## Requirement
Copy, from the entries below, each line where the word "goes" can be found.

Items from a dataset:
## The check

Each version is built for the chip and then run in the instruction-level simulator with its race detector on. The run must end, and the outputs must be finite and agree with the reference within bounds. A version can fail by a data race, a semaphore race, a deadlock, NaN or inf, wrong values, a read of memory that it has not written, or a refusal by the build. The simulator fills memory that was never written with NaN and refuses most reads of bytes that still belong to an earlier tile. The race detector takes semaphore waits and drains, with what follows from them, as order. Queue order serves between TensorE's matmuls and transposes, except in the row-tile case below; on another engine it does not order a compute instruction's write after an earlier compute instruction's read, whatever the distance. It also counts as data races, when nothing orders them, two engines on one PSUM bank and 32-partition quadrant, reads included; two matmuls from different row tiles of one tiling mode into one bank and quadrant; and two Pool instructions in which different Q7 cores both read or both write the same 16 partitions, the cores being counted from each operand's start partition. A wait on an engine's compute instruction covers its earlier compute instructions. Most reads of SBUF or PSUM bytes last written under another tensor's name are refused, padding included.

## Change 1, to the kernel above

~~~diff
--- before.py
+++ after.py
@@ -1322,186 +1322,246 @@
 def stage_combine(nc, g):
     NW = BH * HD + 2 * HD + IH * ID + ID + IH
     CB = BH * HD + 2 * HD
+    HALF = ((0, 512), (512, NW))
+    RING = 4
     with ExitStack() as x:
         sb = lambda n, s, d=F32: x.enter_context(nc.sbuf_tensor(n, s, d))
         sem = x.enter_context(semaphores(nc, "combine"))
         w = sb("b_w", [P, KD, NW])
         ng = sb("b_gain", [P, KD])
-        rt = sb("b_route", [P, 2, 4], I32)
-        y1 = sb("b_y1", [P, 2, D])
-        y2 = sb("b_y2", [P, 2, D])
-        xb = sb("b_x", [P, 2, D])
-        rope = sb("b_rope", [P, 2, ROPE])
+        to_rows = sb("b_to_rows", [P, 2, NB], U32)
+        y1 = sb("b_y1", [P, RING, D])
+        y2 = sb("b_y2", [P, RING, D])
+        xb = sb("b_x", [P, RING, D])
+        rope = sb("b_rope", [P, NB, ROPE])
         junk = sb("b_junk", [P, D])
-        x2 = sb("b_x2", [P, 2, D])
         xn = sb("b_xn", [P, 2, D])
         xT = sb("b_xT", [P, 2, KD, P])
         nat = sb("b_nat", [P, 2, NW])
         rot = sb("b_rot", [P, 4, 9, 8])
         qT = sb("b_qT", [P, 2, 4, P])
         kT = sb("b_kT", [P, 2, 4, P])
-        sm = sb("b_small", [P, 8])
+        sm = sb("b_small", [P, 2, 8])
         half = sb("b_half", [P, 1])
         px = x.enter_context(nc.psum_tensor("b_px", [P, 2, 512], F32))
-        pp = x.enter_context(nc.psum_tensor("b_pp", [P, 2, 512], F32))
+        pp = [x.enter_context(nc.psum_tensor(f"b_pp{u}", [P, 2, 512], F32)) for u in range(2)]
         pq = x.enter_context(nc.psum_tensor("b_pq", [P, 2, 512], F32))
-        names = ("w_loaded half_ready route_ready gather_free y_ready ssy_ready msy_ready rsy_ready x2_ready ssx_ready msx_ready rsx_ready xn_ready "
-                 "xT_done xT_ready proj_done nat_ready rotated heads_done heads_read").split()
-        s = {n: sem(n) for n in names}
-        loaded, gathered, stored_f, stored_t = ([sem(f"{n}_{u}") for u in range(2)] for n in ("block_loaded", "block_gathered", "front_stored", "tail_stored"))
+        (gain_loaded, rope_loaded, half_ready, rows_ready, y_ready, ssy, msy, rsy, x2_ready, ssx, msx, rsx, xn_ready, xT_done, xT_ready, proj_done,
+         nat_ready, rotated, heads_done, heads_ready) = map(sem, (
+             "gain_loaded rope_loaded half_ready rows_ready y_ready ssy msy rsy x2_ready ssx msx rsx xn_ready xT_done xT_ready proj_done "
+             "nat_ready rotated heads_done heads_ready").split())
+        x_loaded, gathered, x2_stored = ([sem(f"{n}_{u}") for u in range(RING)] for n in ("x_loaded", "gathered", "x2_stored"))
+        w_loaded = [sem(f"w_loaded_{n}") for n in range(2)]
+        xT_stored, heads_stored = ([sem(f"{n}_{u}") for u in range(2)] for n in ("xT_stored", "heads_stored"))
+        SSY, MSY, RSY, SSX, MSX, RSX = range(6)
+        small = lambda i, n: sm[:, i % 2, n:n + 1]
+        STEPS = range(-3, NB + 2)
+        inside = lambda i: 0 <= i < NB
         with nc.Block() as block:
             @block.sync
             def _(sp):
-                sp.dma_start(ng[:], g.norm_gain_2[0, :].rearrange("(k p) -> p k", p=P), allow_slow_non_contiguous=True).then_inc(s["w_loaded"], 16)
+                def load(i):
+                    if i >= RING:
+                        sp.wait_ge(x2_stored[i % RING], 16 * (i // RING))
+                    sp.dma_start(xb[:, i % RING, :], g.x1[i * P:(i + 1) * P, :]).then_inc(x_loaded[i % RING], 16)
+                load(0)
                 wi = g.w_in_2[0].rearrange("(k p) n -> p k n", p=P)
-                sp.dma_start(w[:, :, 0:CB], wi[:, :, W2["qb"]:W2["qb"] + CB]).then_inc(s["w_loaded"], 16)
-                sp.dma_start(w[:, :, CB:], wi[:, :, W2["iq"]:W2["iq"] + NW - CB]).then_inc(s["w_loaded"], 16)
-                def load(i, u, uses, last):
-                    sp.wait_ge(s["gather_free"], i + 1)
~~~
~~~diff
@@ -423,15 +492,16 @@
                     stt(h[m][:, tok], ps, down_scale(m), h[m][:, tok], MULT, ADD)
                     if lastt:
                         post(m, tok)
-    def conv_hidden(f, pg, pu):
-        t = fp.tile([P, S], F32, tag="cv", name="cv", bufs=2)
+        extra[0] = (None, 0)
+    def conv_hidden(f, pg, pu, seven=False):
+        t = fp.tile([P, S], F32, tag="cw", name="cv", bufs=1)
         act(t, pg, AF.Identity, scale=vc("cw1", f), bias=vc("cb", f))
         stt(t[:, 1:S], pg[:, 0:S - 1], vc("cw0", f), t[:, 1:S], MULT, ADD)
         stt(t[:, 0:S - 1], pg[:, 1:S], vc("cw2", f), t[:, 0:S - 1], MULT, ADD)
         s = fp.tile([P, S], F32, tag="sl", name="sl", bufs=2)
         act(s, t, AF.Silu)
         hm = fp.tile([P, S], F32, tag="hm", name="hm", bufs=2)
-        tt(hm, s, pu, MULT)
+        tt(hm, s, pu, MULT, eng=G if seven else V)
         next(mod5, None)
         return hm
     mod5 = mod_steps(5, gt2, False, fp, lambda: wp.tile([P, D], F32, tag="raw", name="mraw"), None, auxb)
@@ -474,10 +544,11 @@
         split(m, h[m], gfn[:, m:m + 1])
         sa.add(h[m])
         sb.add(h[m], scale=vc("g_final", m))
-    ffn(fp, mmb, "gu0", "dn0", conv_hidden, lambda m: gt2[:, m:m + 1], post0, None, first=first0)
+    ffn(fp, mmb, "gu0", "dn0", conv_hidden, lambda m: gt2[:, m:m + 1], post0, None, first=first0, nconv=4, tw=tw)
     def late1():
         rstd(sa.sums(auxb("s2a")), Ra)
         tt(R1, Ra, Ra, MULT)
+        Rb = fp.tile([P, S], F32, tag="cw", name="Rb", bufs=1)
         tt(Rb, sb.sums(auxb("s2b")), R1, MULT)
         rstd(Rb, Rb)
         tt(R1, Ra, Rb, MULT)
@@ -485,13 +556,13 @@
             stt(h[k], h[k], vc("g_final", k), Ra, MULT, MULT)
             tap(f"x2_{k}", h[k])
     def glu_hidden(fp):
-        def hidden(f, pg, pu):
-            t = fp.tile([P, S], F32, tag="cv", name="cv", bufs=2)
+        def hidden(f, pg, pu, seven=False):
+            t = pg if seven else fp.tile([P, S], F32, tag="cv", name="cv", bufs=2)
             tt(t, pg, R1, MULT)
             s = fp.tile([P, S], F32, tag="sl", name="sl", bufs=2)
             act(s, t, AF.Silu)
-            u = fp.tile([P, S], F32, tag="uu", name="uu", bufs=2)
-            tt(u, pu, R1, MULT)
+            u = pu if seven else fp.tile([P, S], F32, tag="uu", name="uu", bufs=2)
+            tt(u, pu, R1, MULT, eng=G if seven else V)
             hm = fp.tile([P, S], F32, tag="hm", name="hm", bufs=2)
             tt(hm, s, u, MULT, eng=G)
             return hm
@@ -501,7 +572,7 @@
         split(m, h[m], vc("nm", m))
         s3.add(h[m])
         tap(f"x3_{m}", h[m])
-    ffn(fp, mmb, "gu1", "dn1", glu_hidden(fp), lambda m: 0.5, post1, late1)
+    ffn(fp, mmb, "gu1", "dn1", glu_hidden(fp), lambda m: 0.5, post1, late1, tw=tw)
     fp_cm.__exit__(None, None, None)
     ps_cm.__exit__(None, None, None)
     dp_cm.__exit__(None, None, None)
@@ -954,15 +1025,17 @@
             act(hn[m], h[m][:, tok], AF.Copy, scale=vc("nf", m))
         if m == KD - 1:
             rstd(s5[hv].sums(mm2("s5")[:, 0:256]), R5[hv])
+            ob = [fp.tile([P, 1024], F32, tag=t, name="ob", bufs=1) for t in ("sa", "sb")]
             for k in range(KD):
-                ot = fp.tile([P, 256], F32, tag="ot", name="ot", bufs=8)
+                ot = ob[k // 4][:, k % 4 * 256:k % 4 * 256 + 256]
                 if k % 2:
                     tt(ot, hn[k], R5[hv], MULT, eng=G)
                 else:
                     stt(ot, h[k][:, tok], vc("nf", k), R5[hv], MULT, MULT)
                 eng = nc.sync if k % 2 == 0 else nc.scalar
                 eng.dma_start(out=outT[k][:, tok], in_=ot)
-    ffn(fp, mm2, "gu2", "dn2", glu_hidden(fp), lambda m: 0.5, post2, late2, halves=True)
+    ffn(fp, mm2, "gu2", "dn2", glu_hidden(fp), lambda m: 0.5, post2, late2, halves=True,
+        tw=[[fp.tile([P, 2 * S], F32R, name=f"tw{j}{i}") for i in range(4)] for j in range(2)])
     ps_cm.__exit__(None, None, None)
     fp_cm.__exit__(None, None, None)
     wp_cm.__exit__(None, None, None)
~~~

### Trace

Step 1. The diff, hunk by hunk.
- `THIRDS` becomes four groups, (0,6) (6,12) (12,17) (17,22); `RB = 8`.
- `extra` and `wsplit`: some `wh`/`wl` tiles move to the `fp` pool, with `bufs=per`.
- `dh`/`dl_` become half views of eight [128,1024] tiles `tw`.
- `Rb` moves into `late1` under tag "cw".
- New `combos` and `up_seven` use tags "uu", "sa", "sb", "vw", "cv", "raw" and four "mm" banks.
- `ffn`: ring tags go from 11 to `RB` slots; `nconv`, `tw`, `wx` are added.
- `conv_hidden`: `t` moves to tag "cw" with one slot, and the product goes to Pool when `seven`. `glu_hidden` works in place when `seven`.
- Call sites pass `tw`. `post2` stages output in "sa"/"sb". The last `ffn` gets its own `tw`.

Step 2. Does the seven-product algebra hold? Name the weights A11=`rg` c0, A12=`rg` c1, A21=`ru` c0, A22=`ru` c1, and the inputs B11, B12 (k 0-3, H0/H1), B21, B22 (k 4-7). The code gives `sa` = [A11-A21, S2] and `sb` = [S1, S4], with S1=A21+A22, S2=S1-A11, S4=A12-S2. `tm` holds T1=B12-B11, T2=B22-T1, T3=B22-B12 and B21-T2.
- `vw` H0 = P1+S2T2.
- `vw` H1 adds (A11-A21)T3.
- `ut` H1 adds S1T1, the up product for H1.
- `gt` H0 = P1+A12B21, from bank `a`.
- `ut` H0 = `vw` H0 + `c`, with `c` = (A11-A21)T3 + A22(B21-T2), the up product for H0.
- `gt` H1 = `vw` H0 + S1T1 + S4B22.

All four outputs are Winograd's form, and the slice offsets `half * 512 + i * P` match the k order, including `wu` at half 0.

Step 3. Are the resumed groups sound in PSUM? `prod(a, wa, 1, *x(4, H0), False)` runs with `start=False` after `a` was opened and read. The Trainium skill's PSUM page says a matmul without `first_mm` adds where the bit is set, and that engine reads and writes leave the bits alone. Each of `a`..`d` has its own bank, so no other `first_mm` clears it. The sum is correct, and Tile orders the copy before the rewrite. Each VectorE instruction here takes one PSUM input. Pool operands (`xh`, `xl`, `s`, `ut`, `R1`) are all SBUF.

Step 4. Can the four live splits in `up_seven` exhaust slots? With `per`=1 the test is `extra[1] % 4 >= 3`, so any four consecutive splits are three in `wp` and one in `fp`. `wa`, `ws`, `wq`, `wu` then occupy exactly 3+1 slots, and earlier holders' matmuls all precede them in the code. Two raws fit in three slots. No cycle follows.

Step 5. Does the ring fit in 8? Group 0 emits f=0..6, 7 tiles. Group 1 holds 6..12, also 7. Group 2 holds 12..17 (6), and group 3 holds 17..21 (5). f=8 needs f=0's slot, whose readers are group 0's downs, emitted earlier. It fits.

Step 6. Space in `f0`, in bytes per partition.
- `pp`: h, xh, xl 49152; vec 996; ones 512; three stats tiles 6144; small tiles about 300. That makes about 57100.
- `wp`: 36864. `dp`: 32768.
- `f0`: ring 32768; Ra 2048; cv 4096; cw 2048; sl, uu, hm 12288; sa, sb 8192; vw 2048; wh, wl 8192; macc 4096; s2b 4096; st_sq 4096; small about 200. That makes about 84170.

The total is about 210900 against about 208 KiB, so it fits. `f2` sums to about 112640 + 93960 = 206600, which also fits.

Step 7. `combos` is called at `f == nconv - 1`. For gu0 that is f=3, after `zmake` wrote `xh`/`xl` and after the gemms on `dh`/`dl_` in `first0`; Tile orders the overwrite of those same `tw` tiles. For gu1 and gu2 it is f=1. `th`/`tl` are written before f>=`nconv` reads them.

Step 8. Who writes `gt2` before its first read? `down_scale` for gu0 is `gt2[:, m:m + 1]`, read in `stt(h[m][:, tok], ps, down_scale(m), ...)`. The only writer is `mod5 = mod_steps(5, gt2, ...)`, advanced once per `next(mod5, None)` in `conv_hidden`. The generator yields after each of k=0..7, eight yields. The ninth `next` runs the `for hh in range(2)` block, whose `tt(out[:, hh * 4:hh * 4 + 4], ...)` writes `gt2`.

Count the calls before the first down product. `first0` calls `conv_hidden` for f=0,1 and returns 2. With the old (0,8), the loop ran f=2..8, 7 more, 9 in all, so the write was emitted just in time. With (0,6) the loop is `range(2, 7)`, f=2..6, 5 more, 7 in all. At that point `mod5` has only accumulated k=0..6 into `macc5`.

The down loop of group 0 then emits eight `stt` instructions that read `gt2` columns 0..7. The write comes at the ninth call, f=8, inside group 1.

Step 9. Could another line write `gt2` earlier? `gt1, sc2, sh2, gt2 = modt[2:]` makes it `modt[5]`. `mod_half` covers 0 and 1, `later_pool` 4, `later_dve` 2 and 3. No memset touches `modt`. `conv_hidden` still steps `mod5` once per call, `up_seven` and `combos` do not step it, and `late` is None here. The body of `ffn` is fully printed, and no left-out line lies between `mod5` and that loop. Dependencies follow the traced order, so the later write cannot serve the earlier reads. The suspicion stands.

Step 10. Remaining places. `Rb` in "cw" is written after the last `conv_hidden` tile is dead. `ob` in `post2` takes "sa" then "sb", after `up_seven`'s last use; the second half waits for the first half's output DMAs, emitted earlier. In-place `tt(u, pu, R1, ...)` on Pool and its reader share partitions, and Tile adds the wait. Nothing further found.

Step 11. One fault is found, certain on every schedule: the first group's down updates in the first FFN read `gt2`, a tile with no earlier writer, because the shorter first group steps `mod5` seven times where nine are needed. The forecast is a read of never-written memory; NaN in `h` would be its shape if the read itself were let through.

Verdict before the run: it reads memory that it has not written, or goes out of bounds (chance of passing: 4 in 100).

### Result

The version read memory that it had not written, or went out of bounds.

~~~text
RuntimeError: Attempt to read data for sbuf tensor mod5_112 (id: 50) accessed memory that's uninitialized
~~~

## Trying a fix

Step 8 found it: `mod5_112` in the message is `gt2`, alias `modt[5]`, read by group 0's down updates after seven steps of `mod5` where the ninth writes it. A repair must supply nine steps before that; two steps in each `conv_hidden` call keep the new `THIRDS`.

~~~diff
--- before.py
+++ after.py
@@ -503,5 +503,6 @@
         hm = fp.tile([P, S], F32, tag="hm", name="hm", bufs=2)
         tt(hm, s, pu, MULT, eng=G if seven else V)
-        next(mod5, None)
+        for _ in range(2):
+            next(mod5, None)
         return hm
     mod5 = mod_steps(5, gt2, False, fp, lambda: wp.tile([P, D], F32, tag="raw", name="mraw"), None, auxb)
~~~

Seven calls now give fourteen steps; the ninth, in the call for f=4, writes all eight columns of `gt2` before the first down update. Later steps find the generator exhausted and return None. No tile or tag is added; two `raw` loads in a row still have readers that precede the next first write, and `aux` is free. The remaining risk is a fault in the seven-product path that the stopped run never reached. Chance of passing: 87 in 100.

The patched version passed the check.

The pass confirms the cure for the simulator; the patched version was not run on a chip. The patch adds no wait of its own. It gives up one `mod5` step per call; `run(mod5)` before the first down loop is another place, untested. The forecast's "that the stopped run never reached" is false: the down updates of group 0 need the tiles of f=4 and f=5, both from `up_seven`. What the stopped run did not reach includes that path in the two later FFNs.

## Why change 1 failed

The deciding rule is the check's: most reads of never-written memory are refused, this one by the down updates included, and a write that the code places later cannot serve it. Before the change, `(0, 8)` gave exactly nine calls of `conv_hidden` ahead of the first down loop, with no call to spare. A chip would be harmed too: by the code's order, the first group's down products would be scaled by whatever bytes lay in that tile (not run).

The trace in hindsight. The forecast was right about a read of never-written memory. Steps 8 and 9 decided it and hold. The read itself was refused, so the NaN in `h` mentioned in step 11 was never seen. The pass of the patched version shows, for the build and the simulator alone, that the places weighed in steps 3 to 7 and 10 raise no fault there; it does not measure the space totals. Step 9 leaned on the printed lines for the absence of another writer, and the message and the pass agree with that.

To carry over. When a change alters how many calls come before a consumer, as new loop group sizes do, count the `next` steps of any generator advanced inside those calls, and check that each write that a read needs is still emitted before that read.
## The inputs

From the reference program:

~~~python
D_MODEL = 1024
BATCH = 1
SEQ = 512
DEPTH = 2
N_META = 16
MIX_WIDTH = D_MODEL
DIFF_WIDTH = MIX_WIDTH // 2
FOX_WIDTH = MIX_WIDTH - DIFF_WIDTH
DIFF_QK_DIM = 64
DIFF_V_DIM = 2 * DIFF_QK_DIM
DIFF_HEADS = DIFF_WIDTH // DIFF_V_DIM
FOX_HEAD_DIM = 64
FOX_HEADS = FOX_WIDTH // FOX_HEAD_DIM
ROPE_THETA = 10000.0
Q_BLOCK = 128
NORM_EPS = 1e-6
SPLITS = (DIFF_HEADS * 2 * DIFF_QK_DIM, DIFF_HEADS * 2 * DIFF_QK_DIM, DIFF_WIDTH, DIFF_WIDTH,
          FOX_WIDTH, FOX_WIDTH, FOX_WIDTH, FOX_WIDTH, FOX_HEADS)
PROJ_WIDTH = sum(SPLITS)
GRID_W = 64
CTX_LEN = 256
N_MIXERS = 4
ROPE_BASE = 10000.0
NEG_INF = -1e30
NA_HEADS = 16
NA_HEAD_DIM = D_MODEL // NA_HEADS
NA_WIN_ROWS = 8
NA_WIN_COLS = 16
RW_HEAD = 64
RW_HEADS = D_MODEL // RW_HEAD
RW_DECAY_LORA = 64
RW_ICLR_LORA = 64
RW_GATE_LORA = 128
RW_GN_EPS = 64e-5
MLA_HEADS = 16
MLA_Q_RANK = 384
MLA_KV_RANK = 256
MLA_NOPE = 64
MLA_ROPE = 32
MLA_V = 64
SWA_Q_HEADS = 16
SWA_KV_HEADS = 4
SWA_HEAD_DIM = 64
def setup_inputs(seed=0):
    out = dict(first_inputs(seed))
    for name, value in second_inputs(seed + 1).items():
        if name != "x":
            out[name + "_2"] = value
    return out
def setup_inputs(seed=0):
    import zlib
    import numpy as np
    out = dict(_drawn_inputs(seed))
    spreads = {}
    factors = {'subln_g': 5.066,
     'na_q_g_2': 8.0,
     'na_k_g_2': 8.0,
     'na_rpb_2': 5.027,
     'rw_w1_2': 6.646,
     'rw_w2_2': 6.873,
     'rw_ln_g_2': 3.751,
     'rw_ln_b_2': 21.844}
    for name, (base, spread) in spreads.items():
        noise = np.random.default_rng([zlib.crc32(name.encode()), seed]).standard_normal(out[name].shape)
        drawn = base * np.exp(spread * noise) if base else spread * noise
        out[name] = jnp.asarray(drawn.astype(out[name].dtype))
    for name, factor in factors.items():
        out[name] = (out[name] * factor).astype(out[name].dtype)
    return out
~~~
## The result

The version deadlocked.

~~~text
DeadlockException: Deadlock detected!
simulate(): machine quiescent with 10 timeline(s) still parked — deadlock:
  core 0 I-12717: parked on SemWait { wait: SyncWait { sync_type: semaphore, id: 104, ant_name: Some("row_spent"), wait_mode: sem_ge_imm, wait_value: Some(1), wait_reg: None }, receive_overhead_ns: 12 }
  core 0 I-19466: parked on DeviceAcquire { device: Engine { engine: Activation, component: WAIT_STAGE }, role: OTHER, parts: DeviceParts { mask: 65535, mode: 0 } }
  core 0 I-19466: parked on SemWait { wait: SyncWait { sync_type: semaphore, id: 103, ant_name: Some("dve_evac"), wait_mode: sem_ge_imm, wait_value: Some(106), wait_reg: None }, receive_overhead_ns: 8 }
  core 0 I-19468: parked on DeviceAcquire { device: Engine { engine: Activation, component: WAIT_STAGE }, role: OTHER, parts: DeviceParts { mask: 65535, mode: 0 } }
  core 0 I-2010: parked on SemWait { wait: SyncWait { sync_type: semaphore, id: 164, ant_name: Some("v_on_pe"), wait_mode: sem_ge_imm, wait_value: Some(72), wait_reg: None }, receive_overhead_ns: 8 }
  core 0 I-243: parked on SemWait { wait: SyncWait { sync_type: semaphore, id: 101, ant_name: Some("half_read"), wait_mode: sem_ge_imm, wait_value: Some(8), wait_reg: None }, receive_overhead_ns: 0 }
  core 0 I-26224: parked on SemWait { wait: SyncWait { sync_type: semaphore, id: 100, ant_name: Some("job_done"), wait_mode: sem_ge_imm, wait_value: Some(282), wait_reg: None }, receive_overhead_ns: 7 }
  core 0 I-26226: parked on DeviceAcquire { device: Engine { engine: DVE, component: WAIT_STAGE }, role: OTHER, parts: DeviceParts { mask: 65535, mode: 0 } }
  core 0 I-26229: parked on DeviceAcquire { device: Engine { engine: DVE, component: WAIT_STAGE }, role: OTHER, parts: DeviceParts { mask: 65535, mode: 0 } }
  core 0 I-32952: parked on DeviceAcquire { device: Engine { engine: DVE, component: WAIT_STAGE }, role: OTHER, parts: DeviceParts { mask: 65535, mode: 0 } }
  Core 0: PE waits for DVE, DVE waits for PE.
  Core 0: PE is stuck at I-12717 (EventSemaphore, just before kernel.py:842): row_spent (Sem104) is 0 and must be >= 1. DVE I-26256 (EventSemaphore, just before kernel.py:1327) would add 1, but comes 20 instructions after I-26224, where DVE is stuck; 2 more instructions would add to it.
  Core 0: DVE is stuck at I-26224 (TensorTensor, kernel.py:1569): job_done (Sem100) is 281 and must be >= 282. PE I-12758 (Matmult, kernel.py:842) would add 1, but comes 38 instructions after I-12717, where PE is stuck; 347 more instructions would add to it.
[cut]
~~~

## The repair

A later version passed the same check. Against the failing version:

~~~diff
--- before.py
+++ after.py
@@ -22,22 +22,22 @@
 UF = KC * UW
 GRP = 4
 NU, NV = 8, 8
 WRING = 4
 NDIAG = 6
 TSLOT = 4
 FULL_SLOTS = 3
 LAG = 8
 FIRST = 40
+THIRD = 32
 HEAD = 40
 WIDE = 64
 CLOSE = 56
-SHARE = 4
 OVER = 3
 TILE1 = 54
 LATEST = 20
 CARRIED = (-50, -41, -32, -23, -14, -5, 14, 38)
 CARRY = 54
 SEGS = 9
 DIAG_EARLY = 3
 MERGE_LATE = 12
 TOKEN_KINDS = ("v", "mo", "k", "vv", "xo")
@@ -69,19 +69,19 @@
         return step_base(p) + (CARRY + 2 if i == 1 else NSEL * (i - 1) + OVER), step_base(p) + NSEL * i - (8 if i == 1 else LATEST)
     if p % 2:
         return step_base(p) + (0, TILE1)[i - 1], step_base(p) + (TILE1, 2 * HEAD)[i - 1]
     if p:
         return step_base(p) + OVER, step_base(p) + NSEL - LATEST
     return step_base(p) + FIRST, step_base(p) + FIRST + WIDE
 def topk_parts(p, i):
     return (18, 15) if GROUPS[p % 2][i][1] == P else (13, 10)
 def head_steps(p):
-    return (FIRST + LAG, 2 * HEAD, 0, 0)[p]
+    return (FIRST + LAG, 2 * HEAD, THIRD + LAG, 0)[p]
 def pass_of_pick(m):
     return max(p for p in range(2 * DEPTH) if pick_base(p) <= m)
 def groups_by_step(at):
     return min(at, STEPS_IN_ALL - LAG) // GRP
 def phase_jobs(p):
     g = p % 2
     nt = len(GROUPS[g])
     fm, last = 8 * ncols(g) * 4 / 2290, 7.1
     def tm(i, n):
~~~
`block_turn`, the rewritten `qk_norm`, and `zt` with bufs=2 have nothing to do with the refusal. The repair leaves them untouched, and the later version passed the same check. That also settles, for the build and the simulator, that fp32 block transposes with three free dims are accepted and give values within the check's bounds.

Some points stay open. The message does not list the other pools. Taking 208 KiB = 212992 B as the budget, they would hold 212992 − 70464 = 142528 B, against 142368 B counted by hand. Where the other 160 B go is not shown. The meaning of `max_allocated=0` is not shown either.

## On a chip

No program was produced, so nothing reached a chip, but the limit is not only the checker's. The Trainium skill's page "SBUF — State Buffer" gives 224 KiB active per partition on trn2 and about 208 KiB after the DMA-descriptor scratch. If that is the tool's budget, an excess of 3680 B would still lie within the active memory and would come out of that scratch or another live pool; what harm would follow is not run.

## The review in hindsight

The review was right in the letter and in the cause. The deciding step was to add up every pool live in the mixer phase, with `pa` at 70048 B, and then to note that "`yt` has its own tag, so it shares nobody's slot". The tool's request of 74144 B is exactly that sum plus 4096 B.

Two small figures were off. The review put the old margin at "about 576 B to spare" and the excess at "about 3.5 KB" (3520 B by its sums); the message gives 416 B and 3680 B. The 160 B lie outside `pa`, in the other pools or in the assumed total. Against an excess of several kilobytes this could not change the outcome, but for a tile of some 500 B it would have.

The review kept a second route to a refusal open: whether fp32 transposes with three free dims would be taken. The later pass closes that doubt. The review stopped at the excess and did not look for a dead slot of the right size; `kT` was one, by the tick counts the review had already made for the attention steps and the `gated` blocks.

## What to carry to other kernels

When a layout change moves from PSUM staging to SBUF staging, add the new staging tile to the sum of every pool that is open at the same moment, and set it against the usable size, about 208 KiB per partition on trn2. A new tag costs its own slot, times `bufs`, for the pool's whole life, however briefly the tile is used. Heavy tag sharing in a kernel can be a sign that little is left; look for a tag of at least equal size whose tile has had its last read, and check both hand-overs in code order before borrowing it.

## Answer space
- `conv_hidden`: `t` moves to tag "cw" with one slot, and the product goes to Pool when `seven`. `glu_hidden` works in place when `seven`.
Verdict before the run: it reads memory that it has not written, or goes out of bounds (chance of passing: 4 in 100).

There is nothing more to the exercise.